### Directions
Each record should be written out exactly as given.
┄┄┄┄┄┄
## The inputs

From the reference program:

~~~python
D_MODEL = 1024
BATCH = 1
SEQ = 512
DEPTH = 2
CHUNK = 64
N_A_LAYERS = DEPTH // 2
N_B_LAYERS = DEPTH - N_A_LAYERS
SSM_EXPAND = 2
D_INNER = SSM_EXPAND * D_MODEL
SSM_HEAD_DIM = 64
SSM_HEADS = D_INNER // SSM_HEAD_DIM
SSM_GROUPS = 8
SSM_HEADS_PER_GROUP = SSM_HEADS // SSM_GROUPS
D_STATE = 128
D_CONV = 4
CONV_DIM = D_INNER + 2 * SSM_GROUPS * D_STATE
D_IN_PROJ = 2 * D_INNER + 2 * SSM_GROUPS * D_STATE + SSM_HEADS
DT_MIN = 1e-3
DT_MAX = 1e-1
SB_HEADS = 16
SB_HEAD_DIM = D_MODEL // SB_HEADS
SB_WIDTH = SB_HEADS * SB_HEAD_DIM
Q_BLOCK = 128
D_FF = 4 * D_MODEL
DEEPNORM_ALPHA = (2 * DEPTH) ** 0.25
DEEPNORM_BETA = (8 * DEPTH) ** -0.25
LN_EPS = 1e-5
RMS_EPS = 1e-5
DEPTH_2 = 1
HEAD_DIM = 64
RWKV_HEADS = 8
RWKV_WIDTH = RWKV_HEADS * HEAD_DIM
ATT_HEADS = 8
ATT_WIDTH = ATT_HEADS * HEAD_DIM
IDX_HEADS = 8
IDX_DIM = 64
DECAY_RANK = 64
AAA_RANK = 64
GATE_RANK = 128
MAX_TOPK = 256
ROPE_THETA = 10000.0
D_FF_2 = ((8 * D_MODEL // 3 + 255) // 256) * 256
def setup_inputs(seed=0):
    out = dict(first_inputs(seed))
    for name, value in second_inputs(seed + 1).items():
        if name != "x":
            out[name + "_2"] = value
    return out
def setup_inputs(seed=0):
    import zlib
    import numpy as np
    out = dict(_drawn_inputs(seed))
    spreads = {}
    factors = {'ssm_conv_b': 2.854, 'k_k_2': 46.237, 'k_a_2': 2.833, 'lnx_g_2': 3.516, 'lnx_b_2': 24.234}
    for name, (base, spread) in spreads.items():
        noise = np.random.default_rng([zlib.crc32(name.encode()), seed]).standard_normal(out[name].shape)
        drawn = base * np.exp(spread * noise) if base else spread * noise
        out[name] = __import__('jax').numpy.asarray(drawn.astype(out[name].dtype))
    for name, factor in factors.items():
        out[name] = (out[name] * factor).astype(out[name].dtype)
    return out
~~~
┄┄┄┄┄┄
### Answer for this exercise
## The inputs

From the reference program:

~~~python
D_MODEL = 1024
BATCH = 1
SEQ = 512
DEPTH = 2
CHUNK = 64
N_A_LAYERS = DEPTH // 2
N_B_LAYERS = DEPTH - N_A_LAYERS
SSM_EXPAND = 2
D_INNER = SSM_EXPAND * D_MODEL
SSM_HEAD_DIM = 64
SSM_HEADS = D_INNER // SSM_HEAD_DIM
SSM_GROUPS = 8
SSM_HEADS_PER_GROUP = SSM_HEADS // SSM_GROUPS
D_STATE = 128
D_CONV = 4
CONV_DIM = D_INNER + 2 * SSM_GROUPS * D_STATE
D_IN_PROJ = 2 * D_INNER + 2 * SSM_GROUPS * D_STATE + SSM_HEADS
DT_MIN = 1e-3
DT_MAX = 1e-1
SB_HEADS = 16
SB_HEAD_DIM = D_MODEL // SB_HEADS
SB_WIDTH = SB_HEADS * SB_HEAD_DIM
Q_BLOCK = 128
D_FF = 4 * D_MODEL
DEEPNORM_ALPHA = (2 * DEPTH) ** 0.25
DEEPNORM_BETA = (8 * DEPTH) ** -0.25
LN_EPS = 1e-5
RMS_EPS = 1e-5
DEPTH_2 = 1
HEAD_DIM = 64
RWKV_HEADS = 8
RWKV_WIDTH = RWKV_HEADS * HEAD_DIM
ATT_HEADS = 8
ATT_WIDTH = ATT_HEADS * HEAD_DIM
IDX_HEADS = 8
IDX_DIM = 64
DECAY_RANK = 64
AAA_RANK = 64
GATE_RANK = 128
MAX_TOPK = 256
ROPE_THETA = 10000.0
D_FF_2 = ((8 * D_MODEL // 3 + 255) // 256) * 256
def setup_inputs(seed=0):
    out = dict(first_inputs(seed))
    for name, value in second_inputs(seed + 1).items():
        if name != "x":
            out[name + "_2"] = value
    return out
def setup_inputs(seed=0):
    import zlib
    import numpy as np
    out = dict(_drawn_inputs(seed))
    spreads = {}
    factors = {'ssm_conv_b': 2.854, 'k_k_2': 46.237, 'k_a_2': 2.833, 'lnx_g_2': 3.516, 'lnx_b_2': 24.234}
    for name, (base, spread) in spreads.items():
        noise = np.random.default_rng([zlib.crc32(name.encode()), seed]).standard_normal(out[name].shape)
        drawn = base * np.exp(spread * noise) if base else spread * noise
        out[name] = __import__('jax').numpy.asarray(drawn.astype(out[name].dtype))
    for name, factor in factors.items():
        out[name] = (out[name] * factor).astype(out[name].dtype)
    return out
~~~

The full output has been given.